* _Work instructions_: Reproduce the entries shown below only from the line with "1. Hunks in order." down to the line with "6. Junk buffers.", keeping both end lines and copying each one exactly.

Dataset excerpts
________________________________________

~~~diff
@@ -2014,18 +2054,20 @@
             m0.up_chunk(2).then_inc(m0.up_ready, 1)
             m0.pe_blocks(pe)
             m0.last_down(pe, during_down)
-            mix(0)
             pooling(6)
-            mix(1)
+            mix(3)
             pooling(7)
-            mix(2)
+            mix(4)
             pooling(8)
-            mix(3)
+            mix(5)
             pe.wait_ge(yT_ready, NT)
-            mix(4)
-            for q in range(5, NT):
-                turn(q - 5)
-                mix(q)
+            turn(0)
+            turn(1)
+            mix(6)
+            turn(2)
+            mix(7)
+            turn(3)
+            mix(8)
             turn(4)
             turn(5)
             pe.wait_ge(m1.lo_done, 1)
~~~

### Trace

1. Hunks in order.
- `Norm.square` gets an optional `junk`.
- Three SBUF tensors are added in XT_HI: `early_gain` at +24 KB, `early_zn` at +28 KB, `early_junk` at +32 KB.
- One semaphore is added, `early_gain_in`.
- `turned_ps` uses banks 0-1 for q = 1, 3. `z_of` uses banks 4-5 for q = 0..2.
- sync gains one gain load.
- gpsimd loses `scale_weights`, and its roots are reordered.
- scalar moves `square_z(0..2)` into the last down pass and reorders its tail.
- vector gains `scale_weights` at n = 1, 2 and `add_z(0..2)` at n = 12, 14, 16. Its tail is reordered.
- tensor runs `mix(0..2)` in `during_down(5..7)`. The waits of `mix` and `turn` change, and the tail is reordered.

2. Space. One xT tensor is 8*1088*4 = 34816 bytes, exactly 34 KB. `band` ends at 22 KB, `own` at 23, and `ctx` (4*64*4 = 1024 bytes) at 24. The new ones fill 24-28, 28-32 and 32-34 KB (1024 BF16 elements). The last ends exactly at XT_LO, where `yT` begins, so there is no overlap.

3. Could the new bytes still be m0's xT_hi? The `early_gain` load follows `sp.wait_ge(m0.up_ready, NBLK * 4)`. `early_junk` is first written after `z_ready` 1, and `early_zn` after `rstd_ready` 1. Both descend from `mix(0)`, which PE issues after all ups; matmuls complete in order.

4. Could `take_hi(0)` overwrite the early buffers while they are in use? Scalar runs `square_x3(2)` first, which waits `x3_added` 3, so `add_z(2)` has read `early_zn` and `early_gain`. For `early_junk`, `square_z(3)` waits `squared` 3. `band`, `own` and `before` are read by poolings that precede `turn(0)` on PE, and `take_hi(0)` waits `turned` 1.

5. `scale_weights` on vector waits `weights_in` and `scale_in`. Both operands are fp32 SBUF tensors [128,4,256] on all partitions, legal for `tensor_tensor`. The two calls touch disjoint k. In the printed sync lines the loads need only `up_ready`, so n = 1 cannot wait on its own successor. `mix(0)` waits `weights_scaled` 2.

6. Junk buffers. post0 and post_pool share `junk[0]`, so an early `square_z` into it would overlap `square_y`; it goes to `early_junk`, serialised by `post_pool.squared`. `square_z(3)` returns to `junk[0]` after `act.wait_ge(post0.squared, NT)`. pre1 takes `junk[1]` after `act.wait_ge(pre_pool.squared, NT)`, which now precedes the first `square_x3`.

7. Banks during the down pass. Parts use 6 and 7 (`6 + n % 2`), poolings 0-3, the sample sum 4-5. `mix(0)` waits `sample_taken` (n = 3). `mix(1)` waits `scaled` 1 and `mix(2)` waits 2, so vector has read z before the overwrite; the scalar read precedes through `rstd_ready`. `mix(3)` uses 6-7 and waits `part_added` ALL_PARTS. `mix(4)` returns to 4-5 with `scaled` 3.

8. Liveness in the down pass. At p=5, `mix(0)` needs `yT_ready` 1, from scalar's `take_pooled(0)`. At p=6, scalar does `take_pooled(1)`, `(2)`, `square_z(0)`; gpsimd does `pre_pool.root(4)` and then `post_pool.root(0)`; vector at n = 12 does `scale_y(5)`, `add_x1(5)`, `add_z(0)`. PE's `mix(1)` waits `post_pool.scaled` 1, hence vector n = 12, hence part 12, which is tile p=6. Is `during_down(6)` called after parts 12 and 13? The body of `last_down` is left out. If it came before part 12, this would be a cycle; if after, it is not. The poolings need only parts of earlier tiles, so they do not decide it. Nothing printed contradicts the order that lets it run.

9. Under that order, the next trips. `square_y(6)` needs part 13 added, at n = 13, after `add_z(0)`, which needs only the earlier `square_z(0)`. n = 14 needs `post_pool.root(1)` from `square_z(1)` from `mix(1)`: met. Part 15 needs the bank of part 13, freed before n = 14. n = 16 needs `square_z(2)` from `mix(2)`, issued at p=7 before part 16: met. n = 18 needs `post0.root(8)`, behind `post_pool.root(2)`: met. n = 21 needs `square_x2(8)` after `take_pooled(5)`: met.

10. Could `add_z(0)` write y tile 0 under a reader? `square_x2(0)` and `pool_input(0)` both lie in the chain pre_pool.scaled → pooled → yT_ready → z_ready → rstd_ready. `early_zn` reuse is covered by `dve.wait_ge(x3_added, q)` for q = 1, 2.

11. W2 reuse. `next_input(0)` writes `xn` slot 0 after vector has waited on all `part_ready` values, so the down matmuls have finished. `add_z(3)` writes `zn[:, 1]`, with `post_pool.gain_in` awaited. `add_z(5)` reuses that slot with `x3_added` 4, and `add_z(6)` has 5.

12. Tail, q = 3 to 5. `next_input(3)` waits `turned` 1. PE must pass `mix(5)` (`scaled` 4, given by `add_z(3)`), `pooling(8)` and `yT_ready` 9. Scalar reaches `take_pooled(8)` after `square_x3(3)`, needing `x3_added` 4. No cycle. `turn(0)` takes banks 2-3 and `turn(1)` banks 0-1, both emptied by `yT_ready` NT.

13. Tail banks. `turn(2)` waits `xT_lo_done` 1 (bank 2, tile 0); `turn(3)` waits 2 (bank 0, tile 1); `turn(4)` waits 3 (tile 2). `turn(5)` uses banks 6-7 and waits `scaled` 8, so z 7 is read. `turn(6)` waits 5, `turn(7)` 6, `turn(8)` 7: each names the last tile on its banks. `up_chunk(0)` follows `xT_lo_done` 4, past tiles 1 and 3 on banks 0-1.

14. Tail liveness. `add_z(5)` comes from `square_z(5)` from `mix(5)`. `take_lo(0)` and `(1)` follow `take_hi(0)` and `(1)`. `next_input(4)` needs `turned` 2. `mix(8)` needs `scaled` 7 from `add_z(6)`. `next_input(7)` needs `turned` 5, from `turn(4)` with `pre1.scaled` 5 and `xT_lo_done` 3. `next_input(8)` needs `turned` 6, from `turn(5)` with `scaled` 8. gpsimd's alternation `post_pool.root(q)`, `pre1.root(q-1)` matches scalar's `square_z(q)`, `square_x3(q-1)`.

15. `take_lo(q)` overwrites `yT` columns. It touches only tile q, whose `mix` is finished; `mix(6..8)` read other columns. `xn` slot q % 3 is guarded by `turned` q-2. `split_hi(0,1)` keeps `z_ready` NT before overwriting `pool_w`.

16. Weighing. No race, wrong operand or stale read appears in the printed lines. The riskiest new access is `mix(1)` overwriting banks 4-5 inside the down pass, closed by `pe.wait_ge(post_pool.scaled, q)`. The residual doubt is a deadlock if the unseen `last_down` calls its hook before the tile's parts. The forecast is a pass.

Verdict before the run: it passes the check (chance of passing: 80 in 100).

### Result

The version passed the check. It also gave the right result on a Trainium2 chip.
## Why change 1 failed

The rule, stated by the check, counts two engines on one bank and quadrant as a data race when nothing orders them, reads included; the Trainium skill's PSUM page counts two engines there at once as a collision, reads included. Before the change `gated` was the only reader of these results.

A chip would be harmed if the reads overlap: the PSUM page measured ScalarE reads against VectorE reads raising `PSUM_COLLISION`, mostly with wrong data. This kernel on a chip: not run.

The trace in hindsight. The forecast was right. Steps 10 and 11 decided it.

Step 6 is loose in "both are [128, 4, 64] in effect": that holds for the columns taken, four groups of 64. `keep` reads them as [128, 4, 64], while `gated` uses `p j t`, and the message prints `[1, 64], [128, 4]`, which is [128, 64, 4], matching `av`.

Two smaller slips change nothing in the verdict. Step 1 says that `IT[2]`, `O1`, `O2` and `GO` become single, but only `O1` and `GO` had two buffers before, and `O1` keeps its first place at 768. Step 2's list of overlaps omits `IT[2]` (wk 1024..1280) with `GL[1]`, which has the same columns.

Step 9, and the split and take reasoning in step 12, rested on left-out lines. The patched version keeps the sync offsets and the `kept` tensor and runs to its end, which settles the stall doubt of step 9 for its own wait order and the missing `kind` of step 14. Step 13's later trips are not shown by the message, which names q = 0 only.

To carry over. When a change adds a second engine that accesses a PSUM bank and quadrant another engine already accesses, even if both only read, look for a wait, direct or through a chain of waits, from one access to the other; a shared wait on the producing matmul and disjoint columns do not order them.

________________________________________

* _Solution_:
1. Hunks in order.
- `Norm.square` gets an optional `junk`.
- Three SBUF tensors are added in XT_HI: `early_gain` at +24 KB, `early_zn` at +28 KB, `early_junk` at +32 KB.
- One semaphore is added, `early_gain_in`.
- `turned_ps` uses banks 0-1 for q = 1, 3. `z_of` uses banks 4-5 for q = 0..2.
- sync gains one gain load.
- gpsimd loses `scale_weights`, and its roots are reordered.
- scalar moves `square_z(0..2)` into the last down pass and reorders its tail.
- vector gains `scale_weights` at n = 1, 2 and `add_z(0..2)` at n = 12, 14, 16. Its tail is reordered.
- tensor runs `mix(0..2)` in `during_down(5..7)`. The waits of `mix` and `turn` change, and the tail is reordered.

2. Space. One xT tensor is 8*1088*4 = 34816 bytes, exactly 34 KB. `band` ends at 22 KB, `own` at 23, and `ctx` (4*64*4 = 1024 bytes) at 24. The new ones fill 24-28, 28-32 and 32-34 KB (1024 BF16 elements). The last ends exactly at XT_LO, where `yT` begins, so there is no overlap.

3. Could the new bytes still be m0's xT_hi? The `early_gain` load follows `sp.wait_ge(m0.up_ready, NBLK * 4)`. `early_junk` is first written after `z_ready` 1, and `early_zn` after `rstd_ready` 1. Both descend from `mix(0)`, which PE issues after all ups; matmuls complete in order.

4. Could `take_hi(0)` overwrite the early buffers while they are in use? Scalar runs `square_x3(2)` first, which waits `x3_added` 3, so `add_z(2)` has read `early_zn` and `early_gain`. For `early_junk`, `square_z(3)` waits `squared` 3. `band`, `own` and `before` are read by poolings that precede `turn(0)` on PE, and `take_hi(0)` waits `turned` 1.

5. `scale_weights` on vector waits `weights_in` and `scale_in`. Both operands are fp32 SBUF tensors [128,4,256] on all partitions, legal for `tensor_tensor`. The two calls touch disjoint k. In the printed sync lines the loads need only `up_ready`, so n = 1 cannot wait on its own successor. `mix(0)` waits `weights_scaled` 2.

6. Junk buffers. post0 and post_pool share `junk[0]`, so an early `square_z` into it would overlap `square_y`; it goes to `early_junk`, serialised by `post_pool.squared`. `square_z(3)` returns to `junk[0]` after `act.wait_ge(post0.squared, NT)`. pre1 takes `junk[1]` after `act.wait_ge(pre_pool.squared, NT)`, which now precedes the first `square_x3`.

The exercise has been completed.